THE PROBLEM – What is the number of lines in the data that contain "dtype"? Nothing besides that number, please.

DATA SECTION –
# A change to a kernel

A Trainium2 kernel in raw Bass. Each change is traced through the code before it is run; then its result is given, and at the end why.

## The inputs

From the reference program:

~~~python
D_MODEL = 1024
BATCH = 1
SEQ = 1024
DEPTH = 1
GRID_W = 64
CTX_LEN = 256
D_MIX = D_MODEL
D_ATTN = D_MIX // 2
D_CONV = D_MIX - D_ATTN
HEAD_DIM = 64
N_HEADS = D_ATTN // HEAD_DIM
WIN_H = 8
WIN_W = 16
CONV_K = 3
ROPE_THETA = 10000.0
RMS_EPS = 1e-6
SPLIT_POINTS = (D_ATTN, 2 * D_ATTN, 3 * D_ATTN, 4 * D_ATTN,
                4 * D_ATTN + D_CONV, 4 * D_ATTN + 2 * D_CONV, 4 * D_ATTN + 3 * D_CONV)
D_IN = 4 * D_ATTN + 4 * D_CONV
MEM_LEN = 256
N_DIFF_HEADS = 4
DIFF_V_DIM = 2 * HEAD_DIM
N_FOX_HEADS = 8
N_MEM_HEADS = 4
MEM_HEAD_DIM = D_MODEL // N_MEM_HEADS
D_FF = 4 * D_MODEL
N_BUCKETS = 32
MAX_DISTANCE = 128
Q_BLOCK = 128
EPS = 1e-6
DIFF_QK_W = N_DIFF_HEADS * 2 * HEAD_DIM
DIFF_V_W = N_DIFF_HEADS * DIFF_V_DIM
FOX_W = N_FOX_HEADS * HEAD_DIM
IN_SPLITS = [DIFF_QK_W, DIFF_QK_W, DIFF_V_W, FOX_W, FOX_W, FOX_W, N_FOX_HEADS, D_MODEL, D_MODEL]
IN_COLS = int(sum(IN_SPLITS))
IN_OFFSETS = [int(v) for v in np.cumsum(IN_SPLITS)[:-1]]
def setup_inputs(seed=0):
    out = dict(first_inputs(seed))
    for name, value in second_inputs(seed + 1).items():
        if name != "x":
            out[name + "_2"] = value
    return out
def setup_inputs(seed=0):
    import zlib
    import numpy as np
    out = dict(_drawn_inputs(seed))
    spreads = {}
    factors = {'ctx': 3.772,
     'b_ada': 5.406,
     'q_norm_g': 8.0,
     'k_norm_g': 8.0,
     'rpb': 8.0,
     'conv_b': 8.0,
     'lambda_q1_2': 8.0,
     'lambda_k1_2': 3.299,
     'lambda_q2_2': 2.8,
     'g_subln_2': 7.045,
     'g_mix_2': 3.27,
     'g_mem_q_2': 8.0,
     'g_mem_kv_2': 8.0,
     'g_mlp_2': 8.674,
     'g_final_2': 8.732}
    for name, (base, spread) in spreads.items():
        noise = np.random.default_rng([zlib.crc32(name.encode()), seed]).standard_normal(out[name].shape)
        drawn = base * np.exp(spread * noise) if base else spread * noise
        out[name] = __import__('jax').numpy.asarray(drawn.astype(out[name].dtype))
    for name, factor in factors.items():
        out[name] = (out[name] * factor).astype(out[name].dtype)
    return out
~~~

ANSWER BOX – 2